◆ Problem details
Set down the complete data exactly as it appears below.

Entries taken from a collection
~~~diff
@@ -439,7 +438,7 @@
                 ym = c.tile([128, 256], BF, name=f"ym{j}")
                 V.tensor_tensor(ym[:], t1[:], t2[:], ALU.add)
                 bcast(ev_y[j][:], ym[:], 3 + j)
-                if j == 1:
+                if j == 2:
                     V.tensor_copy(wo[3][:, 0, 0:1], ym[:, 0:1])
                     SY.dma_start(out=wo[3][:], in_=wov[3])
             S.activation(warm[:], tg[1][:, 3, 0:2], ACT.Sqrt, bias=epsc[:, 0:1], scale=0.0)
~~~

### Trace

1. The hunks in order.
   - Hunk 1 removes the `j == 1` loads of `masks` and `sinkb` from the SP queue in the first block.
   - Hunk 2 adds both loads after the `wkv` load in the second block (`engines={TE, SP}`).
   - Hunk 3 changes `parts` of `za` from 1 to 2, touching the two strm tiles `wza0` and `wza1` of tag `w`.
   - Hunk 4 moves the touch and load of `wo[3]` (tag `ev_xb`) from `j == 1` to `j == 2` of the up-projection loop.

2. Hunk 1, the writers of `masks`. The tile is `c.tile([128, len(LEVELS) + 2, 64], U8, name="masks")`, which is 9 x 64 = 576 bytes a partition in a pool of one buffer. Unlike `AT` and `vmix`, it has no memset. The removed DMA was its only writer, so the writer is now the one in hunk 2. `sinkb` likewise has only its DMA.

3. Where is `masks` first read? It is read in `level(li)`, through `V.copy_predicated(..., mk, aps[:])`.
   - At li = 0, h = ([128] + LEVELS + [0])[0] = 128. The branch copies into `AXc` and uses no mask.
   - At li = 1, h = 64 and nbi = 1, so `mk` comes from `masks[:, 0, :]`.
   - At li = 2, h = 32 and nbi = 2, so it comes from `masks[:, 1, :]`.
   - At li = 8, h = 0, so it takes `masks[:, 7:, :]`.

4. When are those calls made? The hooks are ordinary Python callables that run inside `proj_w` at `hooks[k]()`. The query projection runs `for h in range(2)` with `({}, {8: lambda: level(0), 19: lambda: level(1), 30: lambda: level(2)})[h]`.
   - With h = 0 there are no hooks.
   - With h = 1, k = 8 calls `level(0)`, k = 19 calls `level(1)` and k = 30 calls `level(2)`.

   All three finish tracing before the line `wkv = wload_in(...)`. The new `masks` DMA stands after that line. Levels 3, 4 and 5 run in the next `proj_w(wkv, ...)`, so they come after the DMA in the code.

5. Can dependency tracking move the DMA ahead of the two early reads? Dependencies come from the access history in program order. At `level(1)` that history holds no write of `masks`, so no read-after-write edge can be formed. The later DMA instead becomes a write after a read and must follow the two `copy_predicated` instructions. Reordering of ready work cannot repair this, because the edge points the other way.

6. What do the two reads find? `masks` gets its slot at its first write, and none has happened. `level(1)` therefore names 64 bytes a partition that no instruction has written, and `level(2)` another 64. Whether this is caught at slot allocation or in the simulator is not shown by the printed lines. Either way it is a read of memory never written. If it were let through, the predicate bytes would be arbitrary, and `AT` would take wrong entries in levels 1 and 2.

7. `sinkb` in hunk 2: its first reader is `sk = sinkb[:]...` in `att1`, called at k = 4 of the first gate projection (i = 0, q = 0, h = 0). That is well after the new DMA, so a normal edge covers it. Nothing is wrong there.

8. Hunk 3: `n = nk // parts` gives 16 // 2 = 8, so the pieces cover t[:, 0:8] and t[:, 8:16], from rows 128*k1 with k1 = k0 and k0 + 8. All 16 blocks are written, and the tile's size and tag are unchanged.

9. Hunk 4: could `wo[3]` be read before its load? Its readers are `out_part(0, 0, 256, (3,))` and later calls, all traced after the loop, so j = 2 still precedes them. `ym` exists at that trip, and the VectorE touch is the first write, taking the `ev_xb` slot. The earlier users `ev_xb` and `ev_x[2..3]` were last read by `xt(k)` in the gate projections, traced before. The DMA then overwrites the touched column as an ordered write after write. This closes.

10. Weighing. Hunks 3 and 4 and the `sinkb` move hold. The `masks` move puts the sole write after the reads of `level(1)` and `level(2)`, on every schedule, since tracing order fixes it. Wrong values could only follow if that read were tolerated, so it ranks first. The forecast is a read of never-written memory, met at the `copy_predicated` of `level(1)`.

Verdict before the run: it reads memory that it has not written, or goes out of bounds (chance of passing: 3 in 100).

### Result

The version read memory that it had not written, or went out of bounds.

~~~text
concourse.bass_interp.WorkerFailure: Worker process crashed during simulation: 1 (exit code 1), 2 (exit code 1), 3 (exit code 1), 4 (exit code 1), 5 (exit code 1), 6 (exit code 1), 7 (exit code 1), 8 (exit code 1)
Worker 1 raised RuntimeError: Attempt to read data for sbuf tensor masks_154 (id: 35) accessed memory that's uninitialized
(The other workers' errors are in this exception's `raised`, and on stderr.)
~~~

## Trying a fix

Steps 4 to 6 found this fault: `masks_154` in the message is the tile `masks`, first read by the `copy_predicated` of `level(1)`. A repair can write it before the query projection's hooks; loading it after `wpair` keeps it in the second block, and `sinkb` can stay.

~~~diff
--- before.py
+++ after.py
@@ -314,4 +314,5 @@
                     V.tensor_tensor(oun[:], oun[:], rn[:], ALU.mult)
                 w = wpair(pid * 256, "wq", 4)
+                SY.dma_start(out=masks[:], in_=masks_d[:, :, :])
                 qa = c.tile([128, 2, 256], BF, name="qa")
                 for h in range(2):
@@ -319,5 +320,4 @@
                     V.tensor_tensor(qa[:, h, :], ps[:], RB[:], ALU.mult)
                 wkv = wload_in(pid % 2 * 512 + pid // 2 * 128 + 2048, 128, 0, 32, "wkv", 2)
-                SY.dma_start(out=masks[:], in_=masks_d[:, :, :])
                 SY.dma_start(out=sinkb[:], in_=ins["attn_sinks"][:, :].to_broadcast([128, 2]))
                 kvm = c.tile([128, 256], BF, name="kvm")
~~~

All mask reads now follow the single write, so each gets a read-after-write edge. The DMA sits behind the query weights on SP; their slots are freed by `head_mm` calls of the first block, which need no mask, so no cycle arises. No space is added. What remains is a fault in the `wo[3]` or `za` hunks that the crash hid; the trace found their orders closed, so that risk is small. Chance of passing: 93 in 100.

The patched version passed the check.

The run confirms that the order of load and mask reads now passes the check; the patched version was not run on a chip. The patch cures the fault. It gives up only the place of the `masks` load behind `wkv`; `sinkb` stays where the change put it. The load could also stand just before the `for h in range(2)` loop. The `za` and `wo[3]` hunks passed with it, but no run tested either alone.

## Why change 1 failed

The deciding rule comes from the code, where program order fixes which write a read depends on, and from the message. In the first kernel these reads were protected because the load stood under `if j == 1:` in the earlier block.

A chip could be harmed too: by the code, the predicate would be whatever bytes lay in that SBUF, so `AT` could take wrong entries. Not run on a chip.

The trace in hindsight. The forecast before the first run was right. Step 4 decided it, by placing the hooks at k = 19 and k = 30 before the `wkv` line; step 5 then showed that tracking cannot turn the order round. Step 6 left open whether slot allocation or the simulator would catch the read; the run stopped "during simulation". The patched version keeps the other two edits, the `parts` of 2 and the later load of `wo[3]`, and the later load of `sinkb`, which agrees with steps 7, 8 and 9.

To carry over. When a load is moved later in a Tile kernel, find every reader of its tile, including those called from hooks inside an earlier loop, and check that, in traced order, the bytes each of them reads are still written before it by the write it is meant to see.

◆ Solution
~~~diff
@@ -439,7 +438,7 @@
                 ym = c.tile([128, 256], BF, name=f"ym{j}")
                 V.tensor_tensor(ym[:], t1[:], t2[:], ALU.add)
                 bcast(ev_y[j][:], ym[:], 3 + j)
-                if j == 1:
+                if j == 2:
                     V.tensor_copy(wo[3][:, 0, 0:1], ym[:, 0:1])
                     SY.dma_start(out=wo[3][:], in_=wov[3])
             S.activation(warm[:], tg[1][:, 3, 0:2], ACT.Sqrt, bias=epsc[:, 0:1], scale=0.0)
~~~

### Trace

1. The hunks in order.
   - Hunk 1 removes the `j == 1` loads of `masks` and `sinkb` from the SP queue in the first block.
   - Hunk 2 adds both loads after the `wkv` load in the second block (`engines={TE, SP}`).
   - Hunk 3 changes `parts` of `za` from 1 to 2, touching the two strm tiles `wza0` and `wza1` of tag `w`.
   - Hunk 4 moves the touch and load of `wo[3]` (tag `ev_xb`) from `j == 1` to `j == 2` of the up-projection loop.

2. Hunk 1, the writers of `masks`. The tile is `c.tile([128, len(LEVELS) + 2, 64], U8, name="masks")`, which is 9 x 64 = 576 bytes a partition in a pool of one buffer. Unlike `AT` and `vmix`, it has no memset. The removed DMA was its only writer, so the writer is now the one in hunk 2. `sinkb` likewise has only its DMA.

3. Where is `masks` first read? It is read in `level(li)`, through `V.copy_predicated(..., mk, aps[:])`.
   - At li = 0, h = ([128] + LEVELS + [0])[0] = 128. The branch copies into `AXc` and uses no mask.
   - At li = 1, h = 64 and nbi = 1, so `mk` comes from `masks[:, 0, :]`.
   - At li = 2, h = 32 and nbi = 2, so it comes from `masks[:, 1, :]`.
   - At li = 8, h = 0, so it takes `masks[:, 7:, :]`.

4. When are those calls made? The hooks are ordinary Python callables that run inside `proj_w` at `hooks[k]()`. The query projection runs `for h in range(2)` with `({}, {8: lambda: level(0), 19: lambda: level(1), 30: lambda: level(2)})[h]`.
   - With h = 0 there are no hooks.
   - With h = 1, k = 8 calls `level(0)`, k = 19 calls `level(1)` and k = 30 calls `level(2)`.

   All three finish tracing before the line `wkv = wload_in(...)`. The new `masks` DMA stands after that line. Levels 3, 4 and 5 run in the next `proj_w(wkv, ...)`, so they come after the DMA in the code.

5. Can dependency tracking move the DMA ahead of the two early reads? Dependencies come from the access history in program order. At `level(1)` that history holds no write of `masks`, so no read-after-write edge can be formed. The later DMA instead becomes a write after a read and must follow the two `copy_predicated` instructions. Reordering of ready work cannot repair this, because the edge points the other way.

6. What do the two reads find? `masks` gets its slot at its first write, and none has happened. `level(1)` therefore names 64 bytes a partition that no instruction has written, and `level(2)` another 64. Whether this is caught at slot allocation or in the simulator is not shown by the printed lines. Either way it is a read of memory never written. If it were let through, the predicate bytes would be arbitrary, and `AT` would take wrong entries in levels 1 and 2.

7. `sinkb` in hunk 2: its first reader is `sk = sinkb[:]...` in `att1`, called at k = 4 of the first gate projection (i = 0, q = 0, h = 0). That is well after the new DMA, so a normal edge covers it. Nothing is wrong there.

8. Hunk 3: `n = nk // parts` gives 16 // 2 = 8, so the pieces cover t[:, 0:8] and t[:, 8:16], from rows 128*k1 with k1 = k0 and k0 + 8. All 16 blocks are written, and the tile's size and tag are unchanged.

9. Hunk 4: could `wo[3]` be read before its load? Its readers are `out_part(0, 0, 256, (3,))` and later calls, all traced after the loop, so j = 2 still precedes them. `ym` exists at that trip, and the VectorE touch is the first write, taking the `ev_xb` slot. The earlier users `ev_xb` and `ev_x[2..3]` were last read by `xt(k)` in the gate projections, traced before. The DMA then overwrites the touched column as an ordered write after write. This closes.

10. Weighing. Hunks 3 and 4 and the `sinkb` move hold. The `masks` move puts the sole write after the reads of `level(1)` and `level(2)`, on every schedule, since tracing order fixes it. Wrong values could only follow if that read were tolerated, so it ranks first. The forecast is a read of never-written memory, met at the `copy_predicated` of `level(1)`.

Verdict before the run: it reads memory that it has not written, or goes out of bounds (chance of passing: 3 in 100).

### Result

The version read memory that it had not written, or went out of bounds.

~~~text
concourse.bass_interp.WorkerFailure: Worker process crashed during simulation: 1 (exit code 1), 2 (exit code 1), 3 (exit code 1), 4 (exit code 1), 5 (exit code 1), 6 (exit code 1), 7 (exit code 1), 8 (exit code 1)
Worker 1 raised RuntimeError: Attempt to read data for sbuf tensor masks_154 (id: 35) accessed memory that's uninitialized
(The other workers' errors are in this exception's `raised`, and on stderr.)
~~~

## Trying a fix

Steps 4 to 6 found this fault: `masks_154` in the message is the tile `masks`, first read by the `copy_predicated` of `level(1)`. A repair can write it before the query projection's hooks; loading it after `wpair` keeps it in the second block, and `sinkb` can stay.

~~~diff
--- before.py
+++ after.py
@@ -314,4 +314,5 @@
                     V.tensor_tensor(oun[:], oun[:], rn[:], ALU.mult)
                 w = wpair(pid * 256, "wq", 4)
+                SY.dma_start(out=masks[:], in_=masks_d[:, :, :])
                 qa = c.tile([128, 2, 256], BF, name="qa")
                 for h in range(2):
@@ -319,5 +320,4 @@
                     V.tensor_tensor(qa[:, h, :], ps[:], RB[:], ALU.mult)
                 wkv = wload_in(pid % 2 * 512 + pid // 2 * 128 + 2048, 128, 0, 32, "wkv", 2)
-                SY.dma_start(out=masks[:], in_=masks_d[:, :, :])
                 SY.dma_start(out=sinkb[:], in_=ins["attn_sinks"][:, :].to_broadcast([128, 2]))
                 kvm = c.tile([128, 256], BF, name="kvm")
~~~

All mask reads now follow the single write, so each gets a read-after-write edge. The DMA sits behind the query weights on SP; their slots are freed by `head_mm` calls of the first block, which need no mask, so no cycle arises. No space is added. What remains is a fault in the `wo[3]` or `za` hunks that the crash hid; the trace found their orders closed, so that risk is small. Chance of passing: 93 in 100.

The patched version passed the check.

The run confirms that the order of load and mask reads now passes the check; the patched version was not run on a chip. The patch cures the fault. It gives up only the place of the `masks` load behind `wkv`; `sinkb` stays where the change put it. The load could also stand just before the `for h in range(2)` loop. The `za` and `wo[3]` hunks passed with it, but no run tested either alone.

## Why change 1 failed

The deciding rule comes from the code, where program order fixes which write a read depends on, and from the message. In the first kernel these reads were protected because the load stood under `if j == 1:` in the earlier block.

A chip could be harmed too: by the code, the predicate would be whatever bytes lay in that SBUF, so `AT` could take wrong entries. Not run on a chip.

The trace in hindsight. The forecast before the first run was right. Step 4 decided it, by placing the hooks at k = 19 and k = 30 before the `wkv` line; step 5 then showed that tracking cannot turn the order round. Step 6 left open whether slot allocation or the simulator would catch the read; the run stopped "during simulation". The patched version keeps the other two edits, the `parts` of 2 and the later load of `wo[3]`, and the later load of `sinkb`, which agrees with steps 7, 8 and 9.

To carry over. When a load is moved later in a Tile kernel, find every reader of its tile, including those called from hooks inside an earlier loop, and check that, in traced order, the bytes each of them reads are still written before it by the write it is meant to see.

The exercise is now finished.